● Aim of the exercise
Filter the lines below, keeping each one that holds "pools".
Start of Data listing
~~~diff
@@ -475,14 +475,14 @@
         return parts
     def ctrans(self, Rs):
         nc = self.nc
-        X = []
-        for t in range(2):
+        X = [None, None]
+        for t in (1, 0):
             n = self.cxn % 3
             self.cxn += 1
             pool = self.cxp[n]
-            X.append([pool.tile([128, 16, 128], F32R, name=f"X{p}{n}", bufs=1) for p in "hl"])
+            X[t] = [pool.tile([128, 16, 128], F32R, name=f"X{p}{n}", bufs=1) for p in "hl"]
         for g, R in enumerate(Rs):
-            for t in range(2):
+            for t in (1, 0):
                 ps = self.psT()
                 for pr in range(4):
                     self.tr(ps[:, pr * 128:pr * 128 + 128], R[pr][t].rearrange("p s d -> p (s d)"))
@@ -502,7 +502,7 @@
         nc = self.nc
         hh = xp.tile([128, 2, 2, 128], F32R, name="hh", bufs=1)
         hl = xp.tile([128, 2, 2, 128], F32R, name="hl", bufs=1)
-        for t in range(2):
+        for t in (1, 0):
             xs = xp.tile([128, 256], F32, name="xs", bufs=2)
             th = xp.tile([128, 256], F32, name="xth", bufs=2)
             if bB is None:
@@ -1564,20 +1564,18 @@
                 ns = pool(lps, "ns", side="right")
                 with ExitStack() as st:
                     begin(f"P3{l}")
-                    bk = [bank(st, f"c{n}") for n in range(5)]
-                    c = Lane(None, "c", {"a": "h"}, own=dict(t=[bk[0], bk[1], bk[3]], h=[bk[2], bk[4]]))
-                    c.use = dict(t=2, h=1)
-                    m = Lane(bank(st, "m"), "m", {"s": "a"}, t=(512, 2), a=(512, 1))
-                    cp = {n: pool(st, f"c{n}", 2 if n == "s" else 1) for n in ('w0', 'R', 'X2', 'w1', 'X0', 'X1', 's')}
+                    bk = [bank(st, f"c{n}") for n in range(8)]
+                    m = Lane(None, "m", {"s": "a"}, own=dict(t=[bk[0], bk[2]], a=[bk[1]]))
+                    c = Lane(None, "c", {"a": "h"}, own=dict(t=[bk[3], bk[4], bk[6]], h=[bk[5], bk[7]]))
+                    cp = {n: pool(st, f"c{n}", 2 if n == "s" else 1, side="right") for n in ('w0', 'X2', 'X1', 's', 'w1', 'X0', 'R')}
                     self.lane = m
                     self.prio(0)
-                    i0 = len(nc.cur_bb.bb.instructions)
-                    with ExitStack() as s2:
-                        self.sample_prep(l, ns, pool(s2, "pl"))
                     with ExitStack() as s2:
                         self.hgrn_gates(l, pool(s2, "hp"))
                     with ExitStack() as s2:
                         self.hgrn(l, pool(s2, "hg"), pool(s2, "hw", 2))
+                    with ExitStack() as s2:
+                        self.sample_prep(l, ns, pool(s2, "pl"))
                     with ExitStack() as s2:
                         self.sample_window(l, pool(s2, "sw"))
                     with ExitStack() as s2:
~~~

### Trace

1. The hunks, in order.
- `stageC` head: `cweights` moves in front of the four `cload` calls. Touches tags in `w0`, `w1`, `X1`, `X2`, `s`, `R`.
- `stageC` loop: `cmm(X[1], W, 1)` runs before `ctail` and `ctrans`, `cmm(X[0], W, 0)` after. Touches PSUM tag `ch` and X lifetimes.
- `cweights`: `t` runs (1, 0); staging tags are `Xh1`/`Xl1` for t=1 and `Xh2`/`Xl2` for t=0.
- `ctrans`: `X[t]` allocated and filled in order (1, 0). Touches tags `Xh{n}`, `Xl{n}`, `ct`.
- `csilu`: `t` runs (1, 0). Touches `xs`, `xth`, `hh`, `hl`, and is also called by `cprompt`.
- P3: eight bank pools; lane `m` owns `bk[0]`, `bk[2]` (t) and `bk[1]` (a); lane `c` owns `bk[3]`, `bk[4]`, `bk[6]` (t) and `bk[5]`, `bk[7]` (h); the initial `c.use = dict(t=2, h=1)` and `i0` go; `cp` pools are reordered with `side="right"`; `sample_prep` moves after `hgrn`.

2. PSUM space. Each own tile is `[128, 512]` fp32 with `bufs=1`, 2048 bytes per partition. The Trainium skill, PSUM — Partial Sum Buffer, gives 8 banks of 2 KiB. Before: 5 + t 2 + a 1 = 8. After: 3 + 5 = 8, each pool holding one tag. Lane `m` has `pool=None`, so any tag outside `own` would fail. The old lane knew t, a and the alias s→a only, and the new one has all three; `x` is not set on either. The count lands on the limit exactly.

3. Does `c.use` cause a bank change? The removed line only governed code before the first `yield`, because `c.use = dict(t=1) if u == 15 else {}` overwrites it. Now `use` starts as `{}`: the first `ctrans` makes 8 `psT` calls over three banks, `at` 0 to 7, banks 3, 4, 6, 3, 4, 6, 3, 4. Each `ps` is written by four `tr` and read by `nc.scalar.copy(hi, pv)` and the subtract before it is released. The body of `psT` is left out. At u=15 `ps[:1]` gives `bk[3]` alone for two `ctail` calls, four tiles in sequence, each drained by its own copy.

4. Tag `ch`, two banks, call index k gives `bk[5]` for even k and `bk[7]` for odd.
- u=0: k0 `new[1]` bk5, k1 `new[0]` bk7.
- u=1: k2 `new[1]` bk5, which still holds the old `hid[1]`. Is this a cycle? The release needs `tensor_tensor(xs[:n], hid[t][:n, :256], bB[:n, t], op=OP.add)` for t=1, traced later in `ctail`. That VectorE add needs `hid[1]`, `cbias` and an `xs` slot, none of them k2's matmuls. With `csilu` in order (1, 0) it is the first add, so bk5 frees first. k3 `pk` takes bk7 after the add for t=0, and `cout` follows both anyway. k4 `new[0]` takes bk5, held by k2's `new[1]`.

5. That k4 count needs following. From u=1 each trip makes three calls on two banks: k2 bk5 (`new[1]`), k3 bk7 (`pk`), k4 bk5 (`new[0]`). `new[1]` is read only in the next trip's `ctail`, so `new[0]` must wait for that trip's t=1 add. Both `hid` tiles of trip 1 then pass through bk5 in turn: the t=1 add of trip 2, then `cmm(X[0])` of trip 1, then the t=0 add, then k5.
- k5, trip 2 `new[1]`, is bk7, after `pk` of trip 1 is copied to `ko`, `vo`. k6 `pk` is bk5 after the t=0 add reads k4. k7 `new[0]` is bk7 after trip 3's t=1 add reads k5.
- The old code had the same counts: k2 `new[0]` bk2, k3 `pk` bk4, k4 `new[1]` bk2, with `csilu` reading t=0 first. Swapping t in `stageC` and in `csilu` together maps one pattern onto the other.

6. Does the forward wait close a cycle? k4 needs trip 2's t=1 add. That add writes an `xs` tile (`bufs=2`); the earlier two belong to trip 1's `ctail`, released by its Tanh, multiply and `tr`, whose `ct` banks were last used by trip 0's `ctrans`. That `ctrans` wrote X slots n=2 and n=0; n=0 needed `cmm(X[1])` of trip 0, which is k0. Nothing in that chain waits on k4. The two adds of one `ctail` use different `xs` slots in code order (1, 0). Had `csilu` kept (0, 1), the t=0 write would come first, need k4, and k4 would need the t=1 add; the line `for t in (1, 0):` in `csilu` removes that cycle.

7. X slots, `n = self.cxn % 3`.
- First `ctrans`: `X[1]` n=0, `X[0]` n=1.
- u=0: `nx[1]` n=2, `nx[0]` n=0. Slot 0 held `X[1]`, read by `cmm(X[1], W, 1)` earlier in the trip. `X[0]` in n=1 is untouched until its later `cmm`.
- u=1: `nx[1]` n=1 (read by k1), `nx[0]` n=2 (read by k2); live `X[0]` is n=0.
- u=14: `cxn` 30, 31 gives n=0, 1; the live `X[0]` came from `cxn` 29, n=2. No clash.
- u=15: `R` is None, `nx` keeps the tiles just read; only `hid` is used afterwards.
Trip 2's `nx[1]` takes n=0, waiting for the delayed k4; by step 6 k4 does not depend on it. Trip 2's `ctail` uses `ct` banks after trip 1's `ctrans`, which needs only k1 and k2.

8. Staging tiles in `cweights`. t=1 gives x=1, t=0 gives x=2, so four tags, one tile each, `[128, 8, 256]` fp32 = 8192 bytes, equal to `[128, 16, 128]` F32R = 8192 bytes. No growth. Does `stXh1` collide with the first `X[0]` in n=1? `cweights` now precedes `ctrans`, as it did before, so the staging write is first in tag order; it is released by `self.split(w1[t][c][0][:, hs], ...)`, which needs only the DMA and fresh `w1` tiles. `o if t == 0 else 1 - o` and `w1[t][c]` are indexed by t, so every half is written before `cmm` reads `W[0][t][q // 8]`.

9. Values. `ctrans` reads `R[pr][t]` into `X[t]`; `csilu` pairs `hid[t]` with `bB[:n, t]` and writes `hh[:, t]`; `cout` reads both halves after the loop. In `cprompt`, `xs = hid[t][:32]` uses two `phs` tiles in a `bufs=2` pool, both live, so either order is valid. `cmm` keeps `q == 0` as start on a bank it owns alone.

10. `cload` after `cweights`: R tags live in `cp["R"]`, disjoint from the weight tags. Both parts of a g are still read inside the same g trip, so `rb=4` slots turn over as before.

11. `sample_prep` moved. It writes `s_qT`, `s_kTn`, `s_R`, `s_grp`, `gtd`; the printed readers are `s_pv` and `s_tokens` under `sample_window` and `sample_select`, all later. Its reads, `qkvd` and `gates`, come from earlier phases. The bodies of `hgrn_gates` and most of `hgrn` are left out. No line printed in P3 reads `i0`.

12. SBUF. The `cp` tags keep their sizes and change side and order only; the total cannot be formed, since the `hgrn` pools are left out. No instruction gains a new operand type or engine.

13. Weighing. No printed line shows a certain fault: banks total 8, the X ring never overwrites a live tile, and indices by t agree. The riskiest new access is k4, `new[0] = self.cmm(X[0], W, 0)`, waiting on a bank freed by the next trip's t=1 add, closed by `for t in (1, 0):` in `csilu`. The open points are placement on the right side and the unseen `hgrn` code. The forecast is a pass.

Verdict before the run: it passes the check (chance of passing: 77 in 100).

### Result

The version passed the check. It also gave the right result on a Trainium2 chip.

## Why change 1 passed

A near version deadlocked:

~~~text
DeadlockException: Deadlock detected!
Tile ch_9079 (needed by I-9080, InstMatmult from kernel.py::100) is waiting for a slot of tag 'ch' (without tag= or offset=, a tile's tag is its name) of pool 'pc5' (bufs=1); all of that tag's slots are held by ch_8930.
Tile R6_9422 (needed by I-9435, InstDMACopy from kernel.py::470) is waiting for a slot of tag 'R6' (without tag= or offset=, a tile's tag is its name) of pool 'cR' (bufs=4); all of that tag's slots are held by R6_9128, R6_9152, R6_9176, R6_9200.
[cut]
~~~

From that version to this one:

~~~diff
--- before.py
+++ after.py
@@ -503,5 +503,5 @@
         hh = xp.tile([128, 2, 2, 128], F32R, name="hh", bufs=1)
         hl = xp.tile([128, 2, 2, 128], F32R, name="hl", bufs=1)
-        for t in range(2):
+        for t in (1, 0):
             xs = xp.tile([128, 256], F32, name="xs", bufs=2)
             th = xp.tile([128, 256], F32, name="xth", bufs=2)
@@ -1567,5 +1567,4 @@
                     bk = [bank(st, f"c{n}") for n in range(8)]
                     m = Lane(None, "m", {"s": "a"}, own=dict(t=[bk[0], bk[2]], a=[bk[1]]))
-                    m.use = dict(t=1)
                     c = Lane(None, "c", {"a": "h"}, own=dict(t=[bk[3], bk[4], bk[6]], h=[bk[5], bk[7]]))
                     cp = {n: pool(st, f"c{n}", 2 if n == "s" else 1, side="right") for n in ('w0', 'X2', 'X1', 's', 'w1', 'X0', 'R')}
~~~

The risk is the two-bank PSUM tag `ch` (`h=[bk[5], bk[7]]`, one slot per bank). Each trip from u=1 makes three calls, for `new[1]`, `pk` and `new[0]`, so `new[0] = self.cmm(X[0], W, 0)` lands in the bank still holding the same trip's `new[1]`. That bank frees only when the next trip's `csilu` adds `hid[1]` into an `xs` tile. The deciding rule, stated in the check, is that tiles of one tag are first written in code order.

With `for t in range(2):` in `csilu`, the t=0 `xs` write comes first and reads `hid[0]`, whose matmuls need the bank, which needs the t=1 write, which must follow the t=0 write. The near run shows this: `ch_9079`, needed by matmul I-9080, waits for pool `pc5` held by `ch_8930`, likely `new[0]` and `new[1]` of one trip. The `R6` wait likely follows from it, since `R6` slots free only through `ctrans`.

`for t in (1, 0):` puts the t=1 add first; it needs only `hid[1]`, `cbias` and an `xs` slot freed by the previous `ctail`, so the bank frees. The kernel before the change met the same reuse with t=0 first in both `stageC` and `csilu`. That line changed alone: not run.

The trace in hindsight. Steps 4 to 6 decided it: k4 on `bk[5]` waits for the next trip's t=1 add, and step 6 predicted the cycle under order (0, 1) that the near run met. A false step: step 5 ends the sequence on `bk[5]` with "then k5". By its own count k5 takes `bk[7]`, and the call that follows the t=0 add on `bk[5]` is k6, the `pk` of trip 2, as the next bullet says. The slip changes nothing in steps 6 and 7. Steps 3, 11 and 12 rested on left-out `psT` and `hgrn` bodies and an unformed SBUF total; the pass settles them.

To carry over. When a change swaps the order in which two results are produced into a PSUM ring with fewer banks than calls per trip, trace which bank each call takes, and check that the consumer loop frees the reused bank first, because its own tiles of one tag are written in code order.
End of Data listing
● Response area
- P3: eight bank pools; lane `m` owns `bk[0]`, `bk[2]` (t) and `bk[1]` (a); lane `c` owns `bk[3]`, `bk[4]`, `bk[6]` (t) and `bk[5]`, `bk[7]` (h); the initial `c.use = dict(t=2, h=1)` and `i0` go; `cp` pools are reordered with `side="right"`; `sample_prep` moves after `hgrn`.
12. SBUF. The `cp` tags keep their sizes and change side and order only; the total cannot be formed, since the `hgrn` pools are left out. No instruction gains a new operand type or engine.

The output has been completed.